**Data supplied**:
● ● ● ● ● ● ●
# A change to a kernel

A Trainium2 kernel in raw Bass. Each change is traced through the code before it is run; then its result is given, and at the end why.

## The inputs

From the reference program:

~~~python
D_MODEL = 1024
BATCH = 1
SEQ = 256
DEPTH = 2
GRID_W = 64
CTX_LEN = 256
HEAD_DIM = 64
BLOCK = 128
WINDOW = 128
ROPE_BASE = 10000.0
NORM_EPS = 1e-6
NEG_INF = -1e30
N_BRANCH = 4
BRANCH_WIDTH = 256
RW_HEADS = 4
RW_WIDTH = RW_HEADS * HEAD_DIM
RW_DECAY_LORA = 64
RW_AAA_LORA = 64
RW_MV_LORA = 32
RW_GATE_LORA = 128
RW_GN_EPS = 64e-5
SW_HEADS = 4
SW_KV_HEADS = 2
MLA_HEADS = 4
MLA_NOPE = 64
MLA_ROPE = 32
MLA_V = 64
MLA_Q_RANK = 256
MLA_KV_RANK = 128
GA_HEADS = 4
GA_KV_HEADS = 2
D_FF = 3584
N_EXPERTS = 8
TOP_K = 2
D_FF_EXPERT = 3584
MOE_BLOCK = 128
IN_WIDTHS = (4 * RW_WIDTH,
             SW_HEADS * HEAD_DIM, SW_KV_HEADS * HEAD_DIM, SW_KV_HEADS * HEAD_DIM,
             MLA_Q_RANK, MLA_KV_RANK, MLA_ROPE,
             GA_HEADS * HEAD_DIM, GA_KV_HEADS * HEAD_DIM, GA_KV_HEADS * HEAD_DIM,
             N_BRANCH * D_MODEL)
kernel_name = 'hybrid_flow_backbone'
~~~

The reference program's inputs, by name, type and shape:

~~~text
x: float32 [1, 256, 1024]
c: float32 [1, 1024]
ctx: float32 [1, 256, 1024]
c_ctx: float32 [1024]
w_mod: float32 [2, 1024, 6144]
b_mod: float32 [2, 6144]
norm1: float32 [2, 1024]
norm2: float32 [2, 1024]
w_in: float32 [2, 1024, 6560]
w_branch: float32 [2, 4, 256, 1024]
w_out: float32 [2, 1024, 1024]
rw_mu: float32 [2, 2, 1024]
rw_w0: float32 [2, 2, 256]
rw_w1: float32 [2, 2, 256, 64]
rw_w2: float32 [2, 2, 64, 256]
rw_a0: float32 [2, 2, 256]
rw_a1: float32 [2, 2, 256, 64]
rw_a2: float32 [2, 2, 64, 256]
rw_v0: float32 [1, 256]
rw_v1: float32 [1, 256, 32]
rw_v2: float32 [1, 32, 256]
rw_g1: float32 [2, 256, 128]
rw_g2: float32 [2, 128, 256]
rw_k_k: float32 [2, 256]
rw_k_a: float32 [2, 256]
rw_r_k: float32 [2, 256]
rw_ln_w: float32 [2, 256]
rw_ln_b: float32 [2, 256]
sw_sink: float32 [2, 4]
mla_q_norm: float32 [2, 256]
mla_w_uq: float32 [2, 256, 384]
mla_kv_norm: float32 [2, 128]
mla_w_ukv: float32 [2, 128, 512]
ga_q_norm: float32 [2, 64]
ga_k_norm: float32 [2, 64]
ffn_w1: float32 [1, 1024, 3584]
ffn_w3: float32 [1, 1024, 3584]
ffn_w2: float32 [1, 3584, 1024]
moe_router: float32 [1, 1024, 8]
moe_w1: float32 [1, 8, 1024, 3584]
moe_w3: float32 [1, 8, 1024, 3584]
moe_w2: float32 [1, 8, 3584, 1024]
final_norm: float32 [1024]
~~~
● ● ● ● ● ● ●
**Work item**:
The lines above should be printed again, exactly as they are.

**Task result**:
# A change to a kernel

A Trainium2 kernel in raw Bass. Each change is traced through the code before it is run; then its result is given, and at the end why.

## The inputs

From the reference program:

~~~python
D_MODEL = 1024
BATCH = 1
SEQ = 256
DEPTH = 2
GRID_W = 64
CTX_LEN = 256
HEAD_DIM = 64
BLOCK = 128
WINDOW = 128
ROPE_BASE = 10000.0
NORM_EPS = 1e-6
NEG_INF = -1e30
N_BRANCH = 4
BRANCH_WIDTH = 256
RW_HEADS = 4
RW_WIDTH = RW_HEADS * HEAD_DIM
RW_DECAY_LORA = 64
RW_AAA_LORA = 64
RW_MV_LORA = 32
RW_GATE_LORA = 128
RW_GN_EPS = 64e-5
SW_HEADS = 4
SW_KV_HEADS = 2
MLA_HEADS = 4
MLA_NOPE = 64
MLA_ROPE = 32
MLA_V = 64
MLA_Q_RANK = 256
MLA_KV_RANK = 128
GA_HEADS = 4
GA_KV_HEADS = 2
D_FF = 3584
N_EXPERTS = 8
TOP_K = 2
D_FF_EXPERT = 3584
MOE_BLOCK = 128
IN_WIDTHS = (4 * RW_WIDTH,
             SW_HEADS * HEAD_DIM, SW_KV_HEADS * HEAD_DIM, SW_KV_HEADS * HEAD_DIM,
             MLA_Q_RANK, MLA_KV_RANK, MLA_ROPE,
             GA_HEADS * HEAD_DIM, GA_KV_HEADS * HEAD_DIM, GA_KV_HEADS * HEAD_DIM,
             N_BRANCH * D_MODEL)
kernel_name = 'hybrid_flow_backbone'
~~~

The reference program's inputs, by name, type and shape:

~~~text
x: float32 [1, 256, 1024]
c: float32 [1, 1024]
ctx: float32 [1, 256, 1024]
c_ctx: float32 [1024]
w_mod: float32 [2, 1024, 6144]
b_mod: float32 [2, 6144]
norm1: float32 [2, 1024]
norm2: float32 [2, 1024]
w_in: float32 [2, 1024, 6560]
w_branch: float32 [2, 4, 256, 1024]
w_out: float32 [2, 1024, 1024]
rw_mu: float32 [2, 2, 1024]
rw_w0: float32 [2, 2, 256]
rw_w1: float32 [2, 2, 256, 64]
rw_w2: float32 [2, 2, 64, 256]
rw_a0: float32 [2, 2, 256]
rw_a1: float32 [2, 2, 256, 64]
rw_a2: float32 [2, 2, 64, 256]
rw_v0: float32 [1, 256]
rw_v1: float32 [1, 256, 32]
rw_v2: float32 [1, 32, 256]
rw_g1: float32 [2, 256, 128]
rw_g2: float32 [2, 128, 256]
rw_k_k: float32 [2, 256]
rw_k_a: float32 [2, 256]
rw_r_k: float32 [2, 256]
rw_ln_w: float32 [2, 256]
rw_ln_b: float32 [2, 256]
sw_sink: float32 [2, 4]
mla_q_norm: float32 [2, 256]
mla_w_uq: float32 [2, 256, 384]
mla_kv_norm: float32 [2, 128]
mla_w_ukv: float32 [2, 128, 512]
ga_q_norm: float32 [2, 64]
ga_k_norm: float32 [2, 64]
ffn_w1: float32 [1, 1024, 3584]
ffn_w3: float32 [1, 1024, 3584]
ffn_w2: float32 [1, 3584, 1024]
moe_router: float32 [1, 1024, 8]
moe_w1: float32 [1, 8, 1024, 3584]
moe_w3: float32 [1, 8, 1024, 3584]
moe_w2: float32 [1, 8, 3584, 1024]
final_norm: float32 [1024]
~~~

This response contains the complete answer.